*** The records ***
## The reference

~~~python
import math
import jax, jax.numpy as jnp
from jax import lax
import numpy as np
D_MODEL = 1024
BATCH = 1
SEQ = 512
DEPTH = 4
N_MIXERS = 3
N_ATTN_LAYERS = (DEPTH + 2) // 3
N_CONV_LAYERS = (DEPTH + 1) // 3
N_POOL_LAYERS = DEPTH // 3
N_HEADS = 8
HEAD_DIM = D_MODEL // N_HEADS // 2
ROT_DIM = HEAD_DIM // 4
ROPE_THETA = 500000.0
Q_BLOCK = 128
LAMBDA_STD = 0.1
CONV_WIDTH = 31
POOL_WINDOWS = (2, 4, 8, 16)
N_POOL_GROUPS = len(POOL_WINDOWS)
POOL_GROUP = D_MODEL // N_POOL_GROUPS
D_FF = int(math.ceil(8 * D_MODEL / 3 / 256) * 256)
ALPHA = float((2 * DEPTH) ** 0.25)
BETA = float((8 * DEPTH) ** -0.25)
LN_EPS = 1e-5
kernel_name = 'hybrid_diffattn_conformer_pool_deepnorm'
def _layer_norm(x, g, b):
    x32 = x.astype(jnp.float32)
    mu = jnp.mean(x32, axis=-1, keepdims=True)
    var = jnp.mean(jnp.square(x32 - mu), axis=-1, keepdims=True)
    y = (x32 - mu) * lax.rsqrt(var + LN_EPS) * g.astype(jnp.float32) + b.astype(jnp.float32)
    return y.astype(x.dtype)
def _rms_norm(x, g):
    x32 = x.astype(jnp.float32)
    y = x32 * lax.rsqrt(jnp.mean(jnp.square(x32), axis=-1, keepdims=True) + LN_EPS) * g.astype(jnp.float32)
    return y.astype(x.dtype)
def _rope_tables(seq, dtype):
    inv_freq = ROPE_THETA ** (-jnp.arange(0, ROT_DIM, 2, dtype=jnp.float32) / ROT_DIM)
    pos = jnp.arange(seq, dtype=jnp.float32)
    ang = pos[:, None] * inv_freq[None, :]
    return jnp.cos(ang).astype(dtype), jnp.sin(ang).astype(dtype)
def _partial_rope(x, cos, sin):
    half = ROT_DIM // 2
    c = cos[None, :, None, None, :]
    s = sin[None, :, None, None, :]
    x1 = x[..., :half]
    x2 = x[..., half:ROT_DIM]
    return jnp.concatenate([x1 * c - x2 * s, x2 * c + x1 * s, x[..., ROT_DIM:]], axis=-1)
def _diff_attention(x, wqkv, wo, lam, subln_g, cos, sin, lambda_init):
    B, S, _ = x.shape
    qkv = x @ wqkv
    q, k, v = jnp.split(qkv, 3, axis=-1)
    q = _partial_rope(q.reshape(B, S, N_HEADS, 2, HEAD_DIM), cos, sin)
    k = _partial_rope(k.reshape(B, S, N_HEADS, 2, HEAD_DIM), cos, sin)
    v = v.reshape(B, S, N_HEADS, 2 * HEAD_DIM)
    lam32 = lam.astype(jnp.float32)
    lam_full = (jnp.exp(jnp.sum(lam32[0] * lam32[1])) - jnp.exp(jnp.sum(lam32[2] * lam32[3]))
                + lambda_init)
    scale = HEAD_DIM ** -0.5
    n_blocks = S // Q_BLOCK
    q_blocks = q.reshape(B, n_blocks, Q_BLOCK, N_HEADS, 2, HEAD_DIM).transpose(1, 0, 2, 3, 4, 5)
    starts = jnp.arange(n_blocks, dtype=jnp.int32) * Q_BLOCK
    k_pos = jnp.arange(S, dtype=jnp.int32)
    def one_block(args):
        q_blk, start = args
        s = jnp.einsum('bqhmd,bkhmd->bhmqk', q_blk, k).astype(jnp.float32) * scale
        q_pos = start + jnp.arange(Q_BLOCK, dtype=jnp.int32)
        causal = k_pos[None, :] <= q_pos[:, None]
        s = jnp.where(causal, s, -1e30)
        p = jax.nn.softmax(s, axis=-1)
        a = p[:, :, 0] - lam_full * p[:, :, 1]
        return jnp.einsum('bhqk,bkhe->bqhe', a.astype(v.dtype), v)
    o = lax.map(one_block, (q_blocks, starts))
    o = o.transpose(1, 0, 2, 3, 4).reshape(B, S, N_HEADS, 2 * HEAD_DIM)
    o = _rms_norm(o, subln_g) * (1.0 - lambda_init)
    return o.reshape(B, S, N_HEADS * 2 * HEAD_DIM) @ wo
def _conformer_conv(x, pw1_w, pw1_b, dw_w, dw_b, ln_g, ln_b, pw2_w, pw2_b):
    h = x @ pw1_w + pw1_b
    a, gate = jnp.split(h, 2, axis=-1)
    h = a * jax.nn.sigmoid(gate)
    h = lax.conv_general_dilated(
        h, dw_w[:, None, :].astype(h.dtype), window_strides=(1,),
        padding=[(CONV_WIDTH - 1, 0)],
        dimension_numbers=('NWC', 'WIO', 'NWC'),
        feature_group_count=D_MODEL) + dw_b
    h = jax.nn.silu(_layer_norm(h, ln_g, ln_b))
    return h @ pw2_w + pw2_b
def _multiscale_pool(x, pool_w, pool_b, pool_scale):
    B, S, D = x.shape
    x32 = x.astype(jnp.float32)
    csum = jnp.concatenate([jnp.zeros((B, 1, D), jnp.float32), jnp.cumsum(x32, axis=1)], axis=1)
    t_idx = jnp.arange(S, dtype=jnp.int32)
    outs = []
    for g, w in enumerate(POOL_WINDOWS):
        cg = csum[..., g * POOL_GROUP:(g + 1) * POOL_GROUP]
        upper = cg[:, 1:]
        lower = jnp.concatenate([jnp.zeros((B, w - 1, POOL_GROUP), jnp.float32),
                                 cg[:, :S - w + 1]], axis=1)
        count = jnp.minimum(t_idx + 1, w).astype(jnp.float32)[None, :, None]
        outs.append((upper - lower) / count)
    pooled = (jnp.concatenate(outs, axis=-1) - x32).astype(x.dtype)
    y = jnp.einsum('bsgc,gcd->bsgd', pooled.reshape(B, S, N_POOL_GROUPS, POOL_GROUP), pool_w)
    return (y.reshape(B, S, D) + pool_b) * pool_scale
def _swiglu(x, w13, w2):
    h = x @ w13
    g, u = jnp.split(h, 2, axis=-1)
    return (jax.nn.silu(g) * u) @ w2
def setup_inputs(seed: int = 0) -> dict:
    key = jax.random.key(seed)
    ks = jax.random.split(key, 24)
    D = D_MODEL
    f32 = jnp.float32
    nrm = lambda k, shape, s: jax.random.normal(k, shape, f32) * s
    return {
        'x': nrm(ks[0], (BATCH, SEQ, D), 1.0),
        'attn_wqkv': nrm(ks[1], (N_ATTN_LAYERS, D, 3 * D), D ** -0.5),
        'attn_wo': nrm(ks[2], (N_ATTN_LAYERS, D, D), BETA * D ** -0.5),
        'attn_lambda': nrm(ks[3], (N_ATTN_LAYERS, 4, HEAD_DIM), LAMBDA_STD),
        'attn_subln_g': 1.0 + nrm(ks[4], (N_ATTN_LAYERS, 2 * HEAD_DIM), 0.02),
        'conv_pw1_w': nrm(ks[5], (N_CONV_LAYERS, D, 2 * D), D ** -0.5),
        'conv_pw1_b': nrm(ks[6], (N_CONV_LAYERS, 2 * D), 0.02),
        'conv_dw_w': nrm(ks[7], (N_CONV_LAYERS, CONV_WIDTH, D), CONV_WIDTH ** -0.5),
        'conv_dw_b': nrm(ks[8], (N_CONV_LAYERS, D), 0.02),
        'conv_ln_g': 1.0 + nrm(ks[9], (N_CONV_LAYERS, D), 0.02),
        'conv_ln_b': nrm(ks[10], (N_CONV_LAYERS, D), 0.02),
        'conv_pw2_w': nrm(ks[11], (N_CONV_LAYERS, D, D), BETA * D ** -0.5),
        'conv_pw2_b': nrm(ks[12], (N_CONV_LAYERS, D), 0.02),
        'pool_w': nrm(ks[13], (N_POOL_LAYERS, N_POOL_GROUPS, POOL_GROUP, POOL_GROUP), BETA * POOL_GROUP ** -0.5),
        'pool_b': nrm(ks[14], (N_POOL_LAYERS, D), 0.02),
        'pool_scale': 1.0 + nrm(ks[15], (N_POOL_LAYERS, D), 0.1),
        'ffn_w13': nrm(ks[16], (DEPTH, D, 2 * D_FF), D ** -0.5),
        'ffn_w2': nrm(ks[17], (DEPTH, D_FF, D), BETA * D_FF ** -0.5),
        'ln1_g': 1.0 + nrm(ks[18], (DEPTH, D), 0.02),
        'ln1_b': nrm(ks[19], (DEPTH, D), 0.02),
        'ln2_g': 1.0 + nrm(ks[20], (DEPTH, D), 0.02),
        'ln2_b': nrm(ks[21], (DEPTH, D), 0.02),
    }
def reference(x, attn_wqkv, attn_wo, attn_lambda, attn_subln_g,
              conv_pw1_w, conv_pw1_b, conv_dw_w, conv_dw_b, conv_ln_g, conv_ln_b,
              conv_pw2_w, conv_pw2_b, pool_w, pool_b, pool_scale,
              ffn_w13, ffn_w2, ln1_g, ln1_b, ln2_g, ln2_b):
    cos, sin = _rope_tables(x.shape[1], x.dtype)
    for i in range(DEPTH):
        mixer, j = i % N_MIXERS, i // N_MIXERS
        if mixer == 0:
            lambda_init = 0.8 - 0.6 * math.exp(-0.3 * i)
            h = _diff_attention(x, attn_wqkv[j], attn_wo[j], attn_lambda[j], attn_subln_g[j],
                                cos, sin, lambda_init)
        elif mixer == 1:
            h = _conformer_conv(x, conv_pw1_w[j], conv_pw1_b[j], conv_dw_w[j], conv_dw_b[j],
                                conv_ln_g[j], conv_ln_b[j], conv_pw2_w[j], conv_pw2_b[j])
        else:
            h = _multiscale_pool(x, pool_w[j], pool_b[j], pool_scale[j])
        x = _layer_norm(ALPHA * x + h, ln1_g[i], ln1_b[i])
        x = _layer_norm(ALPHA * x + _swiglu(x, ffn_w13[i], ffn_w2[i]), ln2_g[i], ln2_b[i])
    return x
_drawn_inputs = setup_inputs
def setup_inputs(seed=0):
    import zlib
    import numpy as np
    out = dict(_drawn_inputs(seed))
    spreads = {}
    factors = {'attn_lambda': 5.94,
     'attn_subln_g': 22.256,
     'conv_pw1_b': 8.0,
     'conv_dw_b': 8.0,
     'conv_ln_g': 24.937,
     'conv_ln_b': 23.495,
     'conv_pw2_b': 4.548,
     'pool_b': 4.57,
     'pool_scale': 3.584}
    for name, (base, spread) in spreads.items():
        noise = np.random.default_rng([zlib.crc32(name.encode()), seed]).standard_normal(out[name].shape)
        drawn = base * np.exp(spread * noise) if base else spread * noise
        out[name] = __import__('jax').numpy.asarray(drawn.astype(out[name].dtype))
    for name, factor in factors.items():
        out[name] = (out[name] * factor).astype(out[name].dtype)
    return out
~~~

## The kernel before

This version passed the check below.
*** End of The records ***
## Instructions for the task
Among the records above, a stretch begins at the line containing "feature_group_count=D_MODEL) + dw_b" and ends at the line containing "(N_CONV_LAYERS, D, D), BETA". Restate that stretch word for word, and nothing else.

## Response to this exercise
        feature_group_count=D_MODEL) + dw_b
    h = jax.nn.silu(_layer_norm(h, ln_g, ln_b))
    return h @ pw2_w + pw2_b
def _multiscale_pool(x, pool_w, pool_b, pool_scale):
    B, S, D = x.shape
    x32 = x.astype(jnp.float32)
    csum = jnp.concatenate([jnp.zeros((B, 1, D), jnp.float32), jnp.cumsum(x32, axis=1)], axis=1)
    t_idx = jnp.arange(S, dtype=jnp.int32)
    outs = []
    for g, w in enumerate(POOL_WINDOWS):
        cg = csum[..., g * POOL_GROUP:(g + 1) * POOL_GROUP]
        upper = cg[:, 1:]
        lower = jnp.concatenate([jnp.zeros((B, w - 1, POOL_GROUP), jnp.float32),
                                 cg[:, :S - w + 1]], axis=1)
        count = jnp.minimum(t_idx + 1, w).astype(jnp.float32)[None, :, None]
        outs.append((upper - lower) / count)
    pooled = (jnp.concatenate(outs, axis=-1) - x32).astype(x.dtype)
    y = jnp.einsum('bsgc,gcd->bsgd', pooled.reshape(B, S, N_POOL_GROUPS, POOL_GROUP), pool_w)
    return (y.reshape(B, S, D) + pool_b) * pool_scale
def _swiglu(x, w13, w2):
    h = x @ w13
    g, u = jnp.split(h, 2, axis=-1)
    return (jax.nn.silu(g) * u) @ w2
def setup_inputs(seed: int = 0) -> dict:
    key = jax.random.key(seed)
    ks = jax.random.split(key, 24)
    D = D_MODEL
    f32 = jnp.float32
    nrm = lambda k, shape, s: jax.random.normal(k, shape, f32) * s
    return {
        'x': nrm(ks[0], (BATCH, SEQ, D), 1.0),
        'attn_wqkv': nrm(ks[1], (N_ATTN_LAYERS, D, 3 * D), D ** -0.5),
        'attn_wo': nrm(ks[2], (N_ATTN_LAYERS, D, D), BETA * D ** -0.5),
        'attn_lambda': nrm(ks[3], (N_ATTN_LAYERS, 4, HEAD_DIM), LAMBDA_STD),
        'attn_subln_g': 1.0 + nrm(ks[4], (N_ATTN_LAYERS, 2 * HEAD_DIM), 0.02),
        'conv_pw1_w': nrm(ks[5], (N_CONV_LAYERS, D, 2 * D), D ** -0.5),
        'conv_pw1_b': nrm(ks[6], (N_CONV_LAYERS, 2 * D), 0.02),
        'conv_dw_w': nrm(ks[7], (N_CONV_LAYERS, CONV_WIDTH, D), CONV_WIDTH ** -0.5),
        'conv_dw_b': nrm(ks[8], (N_CONV_LAYERS, D), 0.02),
        'conv_ln_g': 1.0 + nrm(ks[9], (N_CONV_LAYERS, D), 0.02),
        'conv_ln_b': nrm(ks[10], (N_CONV_LAYERS, D), 0.02),
        'conv_pw2_w': nrm(ks[11], (N_CONV_LAYERS, D, D), BETA * D ** -0.5),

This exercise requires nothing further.